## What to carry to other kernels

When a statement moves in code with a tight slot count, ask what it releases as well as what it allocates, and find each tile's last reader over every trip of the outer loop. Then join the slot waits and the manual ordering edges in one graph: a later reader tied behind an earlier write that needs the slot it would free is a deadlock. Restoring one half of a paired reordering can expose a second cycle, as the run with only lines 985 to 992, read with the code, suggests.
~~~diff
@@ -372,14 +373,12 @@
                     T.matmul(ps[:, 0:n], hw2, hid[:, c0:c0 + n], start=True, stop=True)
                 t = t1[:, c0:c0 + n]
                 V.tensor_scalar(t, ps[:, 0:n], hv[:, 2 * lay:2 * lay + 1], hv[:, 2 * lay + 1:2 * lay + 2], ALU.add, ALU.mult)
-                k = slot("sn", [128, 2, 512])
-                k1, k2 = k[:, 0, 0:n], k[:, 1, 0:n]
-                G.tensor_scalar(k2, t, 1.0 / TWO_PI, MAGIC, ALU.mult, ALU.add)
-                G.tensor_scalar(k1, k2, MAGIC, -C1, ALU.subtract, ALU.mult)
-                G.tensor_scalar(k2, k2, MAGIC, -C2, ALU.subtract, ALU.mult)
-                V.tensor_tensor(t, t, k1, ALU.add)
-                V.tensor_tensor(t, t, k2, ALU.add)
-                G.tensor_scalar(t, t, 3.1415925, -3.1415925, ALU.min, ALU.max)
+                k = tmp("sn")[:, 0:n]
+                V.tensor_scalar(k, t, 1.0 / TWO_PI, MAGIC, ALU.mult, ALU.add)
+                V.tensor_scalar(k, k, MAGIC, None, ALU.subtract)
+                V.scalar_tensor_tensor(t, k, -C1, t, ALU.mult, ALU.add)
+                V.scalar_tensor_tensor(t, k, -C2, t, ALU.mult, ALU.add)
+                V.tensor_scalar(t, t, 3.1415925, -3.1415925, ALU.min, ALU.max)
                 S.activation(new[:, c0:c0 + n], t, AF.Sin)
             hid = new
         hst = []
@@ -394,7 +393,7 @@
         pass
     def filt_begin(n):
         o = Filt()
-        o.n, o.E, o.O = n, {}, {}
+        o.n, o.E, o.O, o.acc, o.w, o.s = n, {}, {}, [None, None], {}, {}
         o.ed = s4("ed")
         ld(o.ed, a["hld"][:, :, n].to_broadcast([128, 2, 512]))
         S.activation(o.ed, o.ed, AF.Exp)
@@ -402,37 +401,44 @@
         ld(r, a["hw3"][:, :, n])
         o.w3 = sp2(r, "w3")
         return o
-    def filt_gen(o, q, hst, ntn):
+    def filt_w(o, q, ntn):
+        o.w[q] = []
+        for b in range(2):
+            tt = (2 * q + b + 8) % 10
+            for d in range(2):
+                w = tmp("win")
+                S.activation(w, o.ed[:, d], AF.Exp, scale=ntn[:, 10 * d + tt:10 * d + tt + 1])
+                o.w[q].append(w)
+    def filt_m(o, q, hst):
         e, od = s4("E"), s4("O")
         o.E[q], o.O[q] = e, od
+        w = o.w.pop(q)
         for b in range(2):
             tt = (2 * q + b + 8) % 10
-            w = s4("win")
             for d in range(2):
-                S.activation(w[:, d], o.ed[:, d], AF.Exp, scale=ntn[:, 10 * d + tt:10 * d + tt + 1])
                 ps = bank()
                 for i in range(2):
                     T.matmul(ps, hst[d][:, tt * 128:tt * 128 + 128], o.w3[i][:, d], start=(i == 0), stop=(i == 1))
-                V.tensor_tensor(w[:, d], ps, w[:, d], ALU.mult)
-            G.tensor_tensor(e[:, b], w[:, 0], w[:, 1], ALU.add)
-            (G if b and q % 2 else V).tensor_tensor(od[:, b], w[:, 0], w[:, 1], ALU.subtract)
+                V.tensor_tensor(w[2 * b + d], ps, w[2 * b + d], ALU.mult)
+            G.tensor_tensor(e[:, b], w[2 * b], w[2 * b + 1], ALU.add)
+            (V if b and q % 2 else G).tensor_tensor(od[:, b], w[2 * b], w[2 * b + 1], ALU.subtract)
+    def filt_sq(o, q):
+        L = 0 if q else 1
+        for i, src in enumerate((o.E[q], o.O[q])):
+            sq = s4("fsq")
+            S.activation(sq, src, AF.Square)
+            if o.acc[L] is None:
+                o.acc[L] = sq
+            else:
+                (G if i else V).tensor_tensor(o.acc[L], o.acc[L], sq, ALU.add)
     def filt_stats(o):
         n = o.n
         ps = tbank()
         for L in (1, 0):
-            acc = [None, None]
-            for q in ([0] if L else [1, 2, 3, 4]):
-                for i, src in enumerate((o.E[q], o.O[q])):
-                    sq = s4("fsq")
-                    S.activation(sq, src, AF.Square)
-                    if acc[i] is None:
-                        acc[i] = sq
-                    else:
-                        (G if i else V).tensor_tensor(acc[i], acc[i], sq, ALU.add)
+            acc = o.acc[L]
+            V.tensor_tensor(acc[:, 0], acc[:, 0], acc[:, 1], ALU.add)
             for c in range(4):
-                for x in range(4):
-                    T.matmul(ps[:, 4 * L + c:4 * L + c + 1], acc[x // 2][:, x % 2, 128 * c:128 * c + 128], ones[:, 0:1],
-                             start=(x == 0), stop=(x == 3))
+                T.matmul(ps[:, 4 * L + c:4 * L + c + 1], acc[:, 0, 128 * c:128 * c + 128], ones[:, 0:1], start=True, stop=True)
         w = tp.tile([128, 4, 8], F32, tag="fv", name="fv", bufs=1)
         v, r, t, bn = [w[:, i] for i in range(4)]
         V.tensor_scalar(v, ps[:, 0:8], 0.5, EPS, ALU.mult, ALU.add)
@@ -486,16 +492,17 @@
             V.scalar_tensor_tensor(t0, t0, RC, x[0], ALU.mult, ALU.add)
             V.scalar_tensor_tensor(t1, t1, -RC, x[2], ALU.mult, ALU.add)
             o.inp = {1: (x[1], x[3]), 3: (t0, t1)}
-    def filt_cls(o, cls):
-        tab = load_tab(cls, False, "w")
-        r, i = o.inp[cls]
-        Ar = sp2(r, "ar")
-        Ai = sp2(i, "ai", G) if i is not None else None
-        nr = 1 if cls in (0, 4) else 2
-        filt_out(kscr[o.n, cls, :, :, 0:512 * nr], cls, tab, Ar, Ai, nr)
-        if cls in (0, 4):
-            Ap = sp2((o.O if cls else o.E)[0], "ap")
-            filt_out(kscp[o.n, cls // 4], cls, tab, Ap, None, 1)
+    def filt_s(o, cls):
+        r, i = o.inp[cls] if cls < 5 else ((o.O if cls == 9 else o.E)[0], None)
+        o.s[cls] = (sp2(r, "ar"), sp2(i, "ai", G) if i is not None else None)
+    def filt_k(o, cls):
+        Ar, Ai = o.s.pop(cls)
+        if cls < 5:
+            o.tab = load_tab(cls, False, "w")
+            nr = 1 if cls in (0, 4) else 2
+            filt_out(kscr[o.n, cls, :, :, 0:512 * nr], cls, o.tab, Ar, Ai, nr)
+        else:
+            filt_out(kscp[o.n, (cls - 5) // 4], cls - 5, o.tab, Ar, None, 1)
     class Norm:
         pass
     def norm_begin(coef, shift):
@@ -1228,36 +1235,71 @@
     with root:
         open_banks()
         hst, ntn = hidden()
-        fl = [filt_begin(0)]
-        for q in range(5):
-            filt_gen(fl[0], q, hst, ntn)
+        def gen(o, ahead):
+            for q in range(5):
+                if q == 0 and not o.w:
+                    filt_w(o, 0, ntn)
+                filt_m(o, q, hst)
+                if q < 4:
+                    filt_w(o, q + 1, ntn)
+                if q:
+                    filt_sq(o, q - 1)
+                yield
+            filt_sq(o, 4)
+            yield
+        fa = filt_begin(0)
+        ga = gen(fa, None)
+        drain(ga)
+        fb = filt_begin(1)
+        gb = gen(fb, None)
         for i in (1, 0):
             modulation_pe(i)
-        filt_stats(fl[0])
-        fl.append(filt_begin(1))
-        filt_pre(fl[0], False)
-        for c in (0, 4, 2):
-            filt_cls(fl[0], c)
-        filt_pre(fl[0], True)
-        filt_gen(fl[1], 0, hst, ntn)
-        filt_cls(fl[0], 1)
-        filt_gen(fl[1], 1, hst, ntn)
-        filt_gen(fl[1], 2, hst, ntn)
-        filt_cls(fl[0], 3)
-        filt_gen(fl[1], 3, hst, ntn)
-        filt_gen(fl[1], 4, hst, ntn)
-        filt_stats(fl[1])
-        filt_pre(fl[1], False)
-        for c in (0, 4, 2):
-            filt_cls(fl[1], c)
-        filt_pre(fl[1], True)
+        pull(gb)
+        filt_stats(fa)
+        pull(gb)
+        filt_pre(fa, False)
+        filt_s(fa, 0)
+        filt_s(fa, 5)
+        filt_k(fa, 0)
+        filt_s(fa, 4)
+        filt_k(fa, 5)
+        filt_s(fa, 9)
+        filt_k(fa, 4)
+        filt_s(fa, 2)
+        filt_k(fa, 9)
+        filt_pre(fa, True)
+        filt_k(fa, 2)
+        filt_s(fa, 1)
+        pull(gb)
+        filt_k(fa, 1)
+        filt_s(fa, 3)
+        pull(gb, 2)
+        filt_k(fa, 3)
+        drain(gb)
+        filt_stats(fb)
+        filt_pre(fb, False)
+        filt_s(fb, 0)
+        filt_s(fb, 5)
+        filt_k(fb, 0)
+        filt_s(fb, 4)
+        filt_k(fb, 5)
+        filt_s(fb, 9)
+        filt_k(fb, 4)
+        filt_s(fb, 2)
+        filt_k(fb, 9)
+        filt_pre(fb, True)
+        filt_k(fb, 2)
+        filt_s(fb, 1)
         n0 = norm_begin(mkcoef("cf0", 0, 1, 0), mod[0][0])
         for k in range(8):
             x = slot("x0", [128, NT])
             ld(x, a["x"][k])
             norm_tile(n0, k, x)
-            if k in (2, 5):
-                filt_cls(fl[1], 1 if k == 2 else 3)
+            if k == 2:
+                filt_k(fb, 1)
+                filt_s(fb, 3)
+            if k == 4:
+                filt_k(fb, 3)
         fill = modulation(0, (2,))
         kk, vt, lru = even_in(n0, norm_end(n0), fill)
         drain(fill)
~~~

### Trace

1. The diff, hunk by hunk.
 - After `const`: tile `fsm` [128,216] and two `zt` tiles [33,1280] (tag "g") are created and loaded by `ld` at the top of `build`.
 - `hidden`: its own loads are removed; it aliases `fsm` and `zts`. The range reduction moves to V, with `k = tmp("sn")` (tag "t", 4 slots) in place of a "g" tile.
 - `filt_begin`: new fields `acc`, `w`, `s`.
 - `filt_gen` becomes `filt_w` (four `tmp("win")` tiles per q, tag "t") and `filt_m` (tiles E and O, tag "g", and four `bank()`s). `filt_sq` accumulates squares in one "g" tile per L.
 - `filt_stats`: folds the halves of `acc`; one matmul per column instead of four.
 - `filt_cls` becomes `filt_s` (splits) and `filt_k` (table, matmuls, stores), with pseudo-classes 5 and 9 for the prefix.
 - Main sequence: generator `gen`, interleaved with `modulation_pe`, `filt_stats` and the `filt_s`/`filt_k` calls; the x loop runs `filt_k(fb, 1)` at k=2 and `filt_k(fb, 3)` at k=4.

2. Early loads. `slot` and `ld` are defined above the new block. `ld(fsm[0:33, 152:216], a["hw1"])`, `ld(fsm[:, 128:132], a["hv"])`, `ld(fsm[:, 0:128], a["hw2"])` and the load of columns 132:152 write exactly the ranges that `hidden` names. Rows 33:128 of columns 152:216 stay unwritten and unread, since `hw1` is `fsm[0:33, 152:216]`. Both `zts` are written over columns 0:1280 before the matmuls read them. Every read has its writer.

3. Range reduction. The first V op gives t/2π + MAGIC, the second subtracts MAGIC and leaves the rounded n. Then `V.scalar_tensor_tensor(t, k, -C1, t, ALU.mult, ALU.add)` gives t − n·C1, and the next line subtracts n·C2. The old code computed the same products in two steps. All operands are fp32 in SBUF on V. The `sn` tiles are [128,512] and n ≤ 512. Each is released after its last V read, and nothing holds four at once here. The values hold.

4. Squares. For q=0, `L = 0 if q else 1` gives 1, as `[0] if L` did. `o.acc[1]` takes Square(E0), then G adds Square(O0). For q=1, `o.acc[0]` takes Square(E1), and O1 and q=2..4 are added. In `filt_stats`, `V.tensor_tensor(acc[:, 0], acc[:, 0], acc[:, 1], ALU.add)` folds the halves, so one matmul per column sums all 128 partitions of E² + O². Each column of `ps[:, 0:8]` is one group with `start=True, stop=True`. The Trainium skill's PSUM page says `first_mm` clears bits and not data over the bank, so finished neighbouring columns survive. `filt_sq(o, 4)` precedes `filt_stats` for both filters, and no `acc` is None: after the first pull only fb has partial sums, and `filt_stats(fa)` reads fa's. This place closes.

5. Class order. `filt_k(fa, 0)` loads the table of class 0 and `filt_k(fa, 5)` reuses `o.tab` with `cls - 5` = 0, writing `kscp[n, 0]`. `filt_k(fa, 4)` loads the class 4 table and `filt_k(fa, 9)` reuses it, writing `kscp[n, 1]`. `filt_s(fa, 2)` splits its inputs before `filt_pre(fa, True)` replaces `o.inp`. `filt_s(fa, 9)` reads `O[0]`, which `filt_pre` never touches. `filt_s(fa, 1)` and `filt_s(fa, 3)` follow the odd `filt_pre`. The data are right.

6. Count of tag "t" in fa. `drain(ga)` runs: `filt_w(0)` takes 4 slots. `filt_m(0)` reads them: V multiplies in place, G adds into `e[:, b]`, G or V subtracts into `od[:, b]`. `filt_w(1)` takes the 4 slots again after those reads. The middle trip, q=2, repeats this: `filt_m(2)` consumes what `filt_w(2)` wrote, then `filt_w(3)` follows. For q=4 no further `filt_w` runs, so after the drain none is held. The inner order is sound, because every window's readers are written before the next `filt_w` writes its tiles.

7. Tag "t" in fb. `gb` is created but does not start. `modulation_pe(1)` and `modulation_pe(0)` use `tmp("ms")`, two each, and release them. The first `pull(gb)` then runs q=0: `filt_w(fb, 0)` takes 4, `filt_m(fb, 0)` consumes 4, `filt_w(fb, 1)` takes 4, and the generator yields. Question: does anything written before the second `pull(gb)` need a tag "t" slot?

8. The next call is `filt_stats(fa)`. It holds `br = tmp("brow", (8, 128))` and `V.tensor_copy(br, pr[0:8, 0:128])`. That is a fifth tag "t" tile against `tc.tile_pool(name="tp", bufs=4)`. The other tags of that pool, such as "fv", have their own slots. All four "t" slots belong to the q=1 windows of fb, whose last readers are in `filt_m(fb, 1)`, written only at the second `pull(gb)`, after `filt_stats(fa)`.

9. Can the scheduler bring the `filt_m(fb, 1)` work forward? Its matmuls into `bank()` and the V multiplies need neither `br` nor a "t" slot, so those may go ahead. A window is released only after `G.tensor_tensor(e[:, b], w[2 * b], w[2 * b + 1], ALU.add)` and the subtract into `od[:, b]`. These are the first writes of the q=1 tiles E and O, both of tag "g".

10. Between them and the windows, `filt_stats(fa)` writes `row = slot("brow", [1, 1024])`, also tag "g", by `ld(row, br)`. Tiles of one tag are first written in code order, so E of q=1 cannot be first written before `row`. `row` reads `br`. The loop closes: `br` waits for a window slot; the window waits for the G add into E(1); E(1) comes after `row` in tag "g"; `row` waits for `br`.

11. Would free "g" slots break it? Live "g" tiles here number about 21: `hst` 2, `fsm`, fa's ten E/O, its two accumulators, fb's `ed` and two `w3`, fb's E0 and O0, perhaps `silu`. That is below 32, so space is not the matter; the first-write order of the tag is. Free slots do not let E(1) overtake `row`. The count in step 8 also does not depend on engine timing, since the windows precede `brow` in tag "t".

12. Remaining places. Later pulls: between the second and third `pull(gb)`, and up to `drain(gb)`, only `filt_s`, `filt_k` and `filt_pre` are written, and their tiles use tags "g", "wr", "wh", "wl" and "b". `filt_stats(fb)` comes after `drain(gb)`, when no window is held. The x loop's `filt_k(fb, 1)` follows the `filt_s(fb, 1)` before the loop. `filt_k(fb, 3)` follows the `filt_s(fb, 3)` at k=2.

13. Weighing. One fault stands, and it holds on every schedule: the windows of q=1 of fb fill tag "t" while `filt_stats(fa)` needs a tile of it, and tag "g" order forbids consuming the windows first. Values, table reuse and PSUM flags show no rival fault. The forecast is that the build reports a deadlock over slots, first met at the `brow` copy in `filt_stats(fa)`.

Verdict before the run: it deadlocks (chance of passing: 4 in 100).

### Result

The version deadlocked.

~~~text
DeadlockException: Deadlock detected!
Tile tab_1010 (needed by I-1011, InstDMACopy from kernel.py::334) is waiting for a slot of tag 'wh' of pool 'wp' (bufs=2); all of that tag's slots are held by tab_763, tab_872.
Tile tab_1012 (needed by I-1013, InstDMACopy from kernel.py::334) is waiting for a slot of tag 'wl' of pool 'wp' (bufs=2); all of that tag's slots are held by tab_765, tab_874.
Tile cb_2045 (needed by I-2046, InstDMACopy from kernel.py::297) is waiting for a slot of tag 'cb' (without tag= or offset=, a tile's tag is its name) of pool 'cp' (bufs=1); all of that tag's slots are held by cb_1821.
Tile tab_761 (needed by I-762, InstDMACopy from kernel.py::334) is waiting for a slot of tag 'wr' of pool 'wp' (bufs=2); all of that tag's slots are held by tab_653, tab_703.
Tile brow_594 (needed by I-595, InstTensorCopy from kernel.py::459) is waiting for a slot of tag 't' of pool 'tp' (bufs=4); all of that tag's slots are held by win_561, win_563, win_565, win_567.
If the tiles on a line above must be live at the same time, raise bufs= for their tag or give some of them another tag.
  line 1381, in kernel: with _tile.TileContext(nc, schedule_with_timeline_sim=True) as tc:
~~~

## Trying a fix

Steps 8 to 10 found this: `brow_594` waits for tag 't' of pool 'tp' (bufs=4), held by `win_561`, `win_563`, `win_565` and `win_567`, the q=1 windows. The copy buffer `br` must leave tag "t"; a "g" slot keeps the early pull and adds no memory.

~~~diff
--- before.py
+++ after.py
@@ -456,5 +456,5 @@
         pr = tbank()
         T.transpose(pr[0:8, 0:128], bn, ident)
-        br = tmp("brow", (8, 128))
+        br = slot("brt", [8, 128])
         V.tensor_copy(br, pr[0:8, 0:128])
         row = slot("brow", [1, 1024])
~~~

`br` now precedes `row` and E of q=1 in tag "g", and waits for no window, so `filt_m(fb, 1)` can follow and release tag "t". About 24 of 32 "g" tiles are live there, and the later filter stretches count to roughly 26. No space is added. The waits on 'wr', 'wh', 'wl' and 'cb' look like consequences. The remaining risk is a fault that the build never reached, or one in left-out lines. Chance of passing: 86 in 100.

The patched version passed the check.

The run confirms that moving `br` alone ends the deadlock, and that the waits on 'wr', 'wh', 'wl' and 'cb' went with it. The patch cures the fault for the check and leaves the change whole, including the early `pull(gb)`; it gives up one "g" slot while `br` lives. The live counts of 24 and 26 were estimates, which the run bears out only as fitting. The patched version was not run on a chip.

= = = =

■ What needs to be done ■
Whenever a line in the records above contains the string "since", copy that line.

■ Answer to the problem ■
2. Early loads. `slot` and `ld` are defined above the new block. `ld(fsm[0:33, 152:216], a["hw1"])`, `ld(fsm[:, 128:132], a["hv"])`, `ld(fsm[:, 0:128], a["hw2"])` and the load of columns 132:152 write exactly the ranges that `hidden` names. Rows 33:128 of columns 152:216 stay unwritten and unread, since `hw1` is `fsm[0:33, 152:216]`. Both `zts` are written over columns 0:1280 before the matmuls read them. Every read has its writer.
11. Would free "g" slots break it? Live "g" tiles here number about 21: `hst` 2, `fsm`, fa's ten E/O, its two accumulators, fb's `ed` and two `w3`, fb's E0 and O0, perhaps `silu`. That is below 32, so space is not the matter; the first-write order of the tag is. Free slots do not let E(1) overtake `row`. The count in step 8 also does not depend on engine timing, since the windows precede `brow` in tag "t".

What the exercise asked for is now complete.